• GOAL OF THE EXERCISE
Your reply should contain every record, restated word for word.

• PROVIDED DATA

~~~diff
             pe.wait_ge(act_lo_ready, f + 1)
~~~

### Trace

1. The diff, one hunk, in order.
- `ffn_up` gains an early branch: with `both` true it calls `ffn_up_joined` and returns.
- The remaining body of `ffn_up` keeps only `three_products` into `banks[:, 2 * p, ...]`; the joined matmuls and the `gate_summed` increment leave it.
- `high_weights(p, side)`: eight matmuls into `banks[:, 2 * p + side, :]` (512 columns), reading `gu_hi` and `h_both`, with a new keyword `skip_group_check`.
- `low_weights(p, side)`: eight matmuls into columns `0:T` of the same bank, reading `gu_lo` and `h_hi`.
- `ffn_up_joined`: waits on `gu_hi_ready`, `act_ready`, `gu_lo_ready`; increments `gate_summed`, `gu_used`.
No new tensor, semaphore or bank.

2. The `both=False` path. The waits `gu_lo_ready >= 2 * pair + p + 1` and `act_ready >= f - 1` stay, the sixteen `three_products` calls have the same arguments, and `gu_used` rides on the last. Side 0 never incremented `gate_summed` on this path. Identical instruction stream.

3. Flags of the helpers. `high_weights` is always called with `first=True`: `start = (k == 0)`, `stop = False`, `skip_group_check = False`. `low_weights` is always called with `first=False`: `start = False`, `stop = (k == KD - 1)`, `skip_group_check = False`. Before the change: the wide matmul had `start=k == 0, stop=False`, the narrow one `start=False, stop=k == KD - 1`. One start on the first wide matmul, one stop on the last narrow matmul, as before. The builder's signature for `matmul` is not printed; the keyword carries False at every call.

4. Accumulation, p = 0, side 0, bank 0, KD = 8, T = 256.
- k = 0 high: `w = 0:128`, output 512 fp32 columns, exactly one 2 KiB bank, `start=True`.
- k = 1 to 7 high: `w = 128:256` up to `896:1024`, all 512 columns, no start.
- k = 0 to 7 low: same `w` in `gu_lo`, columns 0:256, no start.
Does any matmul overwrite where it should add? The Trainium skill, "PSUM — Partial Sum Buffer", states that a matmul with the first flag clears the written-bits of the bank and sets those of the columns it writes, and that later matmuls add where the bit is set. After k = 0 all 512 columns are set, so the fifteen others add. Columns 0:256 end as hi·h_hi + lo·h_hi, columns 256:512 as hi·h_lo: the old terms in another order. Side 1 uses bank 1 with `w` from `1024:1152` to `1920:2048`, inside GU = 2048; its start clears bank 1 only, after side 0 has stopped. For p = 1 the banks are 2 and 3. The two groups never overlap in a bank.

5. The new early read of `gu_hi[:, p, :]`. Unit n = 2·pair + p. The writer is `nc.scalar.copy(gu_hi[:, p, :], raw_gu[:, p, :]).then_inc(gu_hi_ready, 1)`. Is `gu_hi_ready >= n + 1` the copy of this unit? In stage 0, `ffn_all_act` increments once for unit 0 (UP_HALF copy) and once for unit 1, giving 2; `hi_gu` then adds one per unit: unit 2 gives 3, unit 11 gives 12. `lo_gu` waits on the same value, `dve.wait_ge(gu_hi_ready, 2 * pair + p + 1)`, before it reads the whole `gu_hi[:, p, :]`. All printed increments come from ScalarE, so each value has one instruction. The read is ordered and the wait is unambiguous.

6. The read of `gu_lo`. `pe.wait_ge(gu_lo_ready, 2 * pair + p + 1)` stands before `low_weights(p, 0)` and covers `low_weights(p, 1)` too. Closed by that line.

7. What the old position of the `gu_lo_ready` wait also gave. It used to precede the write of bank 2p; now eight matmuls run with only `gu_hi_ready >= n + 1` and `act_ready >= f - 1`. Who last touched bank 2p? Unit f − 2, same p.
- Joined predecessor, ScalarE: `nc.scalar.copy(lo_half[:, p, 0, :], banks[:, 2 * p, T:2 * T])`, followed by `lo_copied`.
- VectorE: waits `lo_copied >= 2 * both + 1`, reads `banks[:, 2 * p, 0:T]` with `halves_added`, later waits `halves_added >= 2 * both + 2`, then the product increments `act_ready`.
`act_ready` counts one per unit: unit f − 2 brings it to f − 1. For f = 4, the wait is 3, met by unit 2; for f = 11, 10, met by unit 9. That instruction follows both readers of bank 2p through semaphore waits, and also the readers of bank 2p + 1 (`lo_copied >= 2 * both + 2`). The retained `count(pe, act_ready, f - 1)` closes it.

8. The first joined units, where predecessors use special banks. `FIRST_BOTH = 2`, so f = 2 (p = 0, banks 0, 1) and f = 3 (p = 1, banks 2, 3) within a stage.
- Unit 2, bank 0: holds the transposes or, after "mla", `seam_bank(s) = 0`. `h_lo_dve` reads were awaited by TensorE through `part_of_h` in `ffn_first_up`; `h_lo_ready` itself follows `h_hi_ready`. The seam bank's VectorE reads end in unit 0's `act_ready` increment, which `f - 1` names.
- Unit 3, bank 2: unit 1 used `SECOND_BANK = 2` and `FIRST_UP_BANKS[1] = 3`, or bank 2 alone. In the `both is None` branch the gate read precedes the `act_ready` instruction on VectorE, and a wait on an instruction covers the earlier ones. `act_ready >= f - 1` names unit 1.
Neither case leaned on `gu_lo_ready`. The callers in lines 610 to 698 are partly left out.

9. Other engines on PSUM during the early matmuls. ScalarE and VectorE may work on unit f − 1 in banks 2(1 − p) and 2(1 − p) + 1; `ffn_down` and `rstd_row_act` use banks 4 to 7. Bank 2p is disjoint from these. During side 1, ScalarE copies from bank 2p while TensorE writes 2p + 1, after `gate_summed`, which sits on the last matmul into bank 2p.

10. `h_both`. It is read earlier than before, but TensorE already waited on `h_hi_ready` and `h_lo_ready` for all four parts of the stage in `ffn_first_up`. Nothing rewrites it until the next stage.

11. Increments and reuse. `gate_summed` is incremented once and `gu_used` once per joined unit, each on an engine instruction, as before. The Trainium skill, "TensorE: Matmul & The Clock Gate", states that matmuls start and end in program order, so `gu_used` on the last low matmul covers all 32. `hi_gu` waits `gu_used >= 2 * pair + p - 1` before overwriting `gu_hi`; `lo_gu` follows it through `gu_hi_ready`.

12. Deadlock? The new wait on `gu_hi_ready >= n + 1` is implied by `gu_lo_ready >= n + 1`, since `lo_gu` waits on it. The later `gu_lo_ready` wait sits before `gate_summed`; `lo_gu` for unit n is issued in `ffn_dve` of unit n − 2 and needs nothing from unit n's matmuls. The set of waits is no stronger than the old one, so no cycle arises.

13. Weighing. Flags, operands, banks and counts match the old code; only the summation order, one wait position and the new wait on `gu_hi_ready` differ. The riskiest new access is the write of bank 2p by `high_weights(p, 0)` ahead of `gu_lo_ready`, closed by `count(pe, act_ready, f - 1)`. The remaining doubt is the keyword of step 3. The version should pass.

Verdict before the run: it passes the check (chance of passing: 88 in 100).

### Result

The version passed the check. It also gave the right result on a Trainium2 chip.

• TASK RESULT
~~~diff
             pe.wait_ge(act_lo_ready, f + 1)
~~~

### Trace

1. The diff, one hunk, in order.
- `ffn_up` gains an early branch: with `both` true it calls `ffn_up_joined` and returns.
- The remaining body of `ffn_up` keeps only `three_products` into `banks[:, 2 * p, ...]`; the joined matmuls and the `gate_summed` increment leave it.
- `high_weights(p, side)`: eight matmuls into `banks[:, 2 * p + side, :]` (512 columns), reading `gu_hi` and `h_both`, with a new keyword `skip_group_check`.
- `low_weights(p, side)`: eight matmuls into columns `0:T` of the same bank, reading `gu_lo` and `h_hi`.
- `ffn_up_joined`: waits on `gu_hi_ready`, `act_ready`, `gu_lo_ready`; increments `gate_summed`, `gu_used`.
No new tensor, semaphore or bank.

2. The `both=False` path. The waits `gu_lo_ready >= 2 * pair + p + 1` and `act_ready >= f - 1` stay, the sixteen `three_products` calls have the same arguments, and `gu_used` rides on the last. Side 0 never incremented `gate_summed` on this path. Identical instruction stream.

3. Flags of the helpers. `high_weights` is always called with `first=True`: `start = (k == 0)`, `stop = False`, `skip_group_check = False`. `low_weights` is always called with `first=False`: `start = False`, `stop = (k == KD - 1)`, `skip_group_check = False`. Before the change: the wide matmul had `start=k == 0, stop=False`, the narrow one `start=False, stop=k == KD - 1`. One start on the first wide matmul, one stop on the last narrow matmul, as before. The builder's signature for `matmul` is not printed; the keyword carries False at every call.

4. Accumulation, p = 0, side 0, bank 0, KD = 8, T = 256.
- k = 0 high: `w = 0:128`, output 512 fp32 columns, exactly one 2 KiB bank, `start=True`.
- k = 1 to 7 high: `w = 128:256` up to `896:1024`, all 512 columns, no start.
- k = 0 to 7 low: same `w` in `gu_lo`, columns 0:256, no start.
Does any matmul overwrite where it should add? The Trainium skill, "PSUM — Partial Sum Buffer", states that a matmul with the first flag clears the written-bits of the bank and sets those of the columns it writes, and that later matmuls add where the bit is set. After k = 0 all 512 columns are set, so the fifteen others add. Columns 0:256 end as hi·h_hi + lo·h_hi, columns 256:512 as hi·h_lo: the old terms in another order. Side 1 uses bank 1 with `w` from `1024:1152` to `1920:2048`, inside GU = 2048; its start clears bank 1 only, after side 0 has stopped. For p = 1 the banks are 2 and 3. The two groups never overlap in a bank.

5. The new early read of `gu_hi[:, p, :]`. Unit n = 2·pair + p. The writer is `nc.scalar.copy(gu_hi[:, p, :], raw_gu[:, p, :]).then_inc(gu_hi_ready, 1)`. Is `gu_hi_ready >= n + 1` the copy of this unit? In stage 0, `ffn_all_act` increments once for unit 0 (UP_HALF copy) and once for unit 1, giving 2; `hi_gu` then adds one per unit: unit 2 gives 3, unit 11 gives 12. `lo_gu` waits on the same value, `dve.wait_ge(gu_hi_ready, 2 * pair + p + 1)`, before it reads the whole `gu_hi[:, p, :]`. All printed increments come from ScalarE, so each value has one instruction. The read is ordered and the wait is unambiguous.

6. The read of `gu_lo`. `pe.wait_ge(gu_lo_ready, 2 * pair + p + 1)` stands before `low_weights(p, 0)` and covers `low_weights(p, 1)` too. Closed by that line.

7. What the old position of the `gu_lo_ready` wait also gave. It used to precede the write of bank 2p; now eight matmuls run with only `gu_hi_ready >= n + 1` and `act_ready >= f - 1`. Who last touched bank 2p? Unit f − 2, same p.
- Joined predecessor, ScalarE: `nc.scalar.copy(lo_half[:, p, 0, :], banks[:, 2 * p, T:2 * T])`, followed by `lo_copied`.
- VectorE: waits `lo_copied >= 2 * both + 1`, reads `banks[:, 2 * p, 0:T]` with `halves_added`, later waits `halves_added >= 2 * both + 2`, then the product increments `act_ready`.
`act_ready` counts one per unit: unit f − 2 brings it to f − 1. For f = 4, the wait is 3, met by unit 2; for f = 11, 10, met by unit 9. That instruction follows both readers of bank 2p through semaphore waits, and also the readers of bank 2p + 1 (`lo_copied >= 2 * both + 2`). The retained `count(pe, act_ready, f - 1)` closes it.

8. The first joined units, where predecessors use special banks. `FIRST_BOTH = 2`, so f = 2 (p = 0, banks 0, 1) and f = 3 (p = 1, banks 2, 3) within a stage.
- Unit 2, bank 0: holds the transposes or, after "mla", `seam_bank(s) = 0`. `h_lo_dve` reads were awaited by TensorE through `part_of_h` in `ffn_first_up`; `h_lo_ready` itself follows `h_hi_ready`. The seam bank's VectorE reads end in unit 0's `act_ready` increment, which `f - 1` names.
- Unit 3, bank 2: unit 1 used `SECOND_BANK = 2` and `FIRST_UP_BANKS[1] = 3`, or bank 2 alone. In the `both is None` branch the gate read precedes the `act_ready` instruction on VectorE, and a wait on an instruction covers the earlier ones. `act_ready >= f - 1` names unit 1.
Neither case leaned on `gu_lo_ready`. The callers in lines 610 to 698 are partly left out.

9. Other engines on PSUM during the early matmuls. ScalarE and VectorE may work on unit f − 1 in banks 2(1 − p) and 2(1 − p) + 1; `ffn_down` and `rstd_row_act` use banks 4 to 7. Bank 2p is disjoint from these. During side 1, ScalarE copies from bank 2p while TensorE writes 2p + 1, after `gate_summed`, which sits on the last matmul into bank 2p.

10. `h_both`. It is read earlier than before, but TensorE already waited on `h_hi_ready` and `h_lo_ready` for all four parts of the stage in `ffn_first_up`. Nothing rewrites it until the next stage.

11. Increments and reuse. `gate_summed` is incremented once and `gu_used` once per joined unit, each on an engine instruction, as before. The Trainium skill, "TensorE: Matmul & The Clock Gate", states that matmuls start and end in program order, so `gu_used` on the last low matmul covers all 32. `hi_gu` waits `gu_used >= 2 * pair + p - 1` before overwriting `gu_hi`; `lo_gu` follows it through `gu_hi_ready`.

12. Deadlock? The new wait on `gu_hi_ready >= n + 1` is implied by `gu_lo_ready >= n + 1`, since `lo_gu` waits on it. The later `gu_lo_ready` wait sits before `gate_summed`; `lo_gu` for unit n is issued in `ffn_dve` of unit n − 2 and needs nothing from unit n's matmuls. The set of waits is no stronger than the old one, so no cycle arises.

13. Weighing. Flags, operands, banks and counts match the old code; only the summation order, one wait position and the new wait on `gu_hi_ready` differ. The riskiest new access is the write of bank 2p by `high_weights(p, 0)` ahead of `gu_lo_ready`, closed by `count(pe, act_ready, f - 1)`. The remaining doubt is the keyword of step 3. The version should pass.

Verdict before the run: it passes the check (chance of passing: 88 in 100).

### Result

The version passed the check. It also gave the right result on a Trainium2 chip.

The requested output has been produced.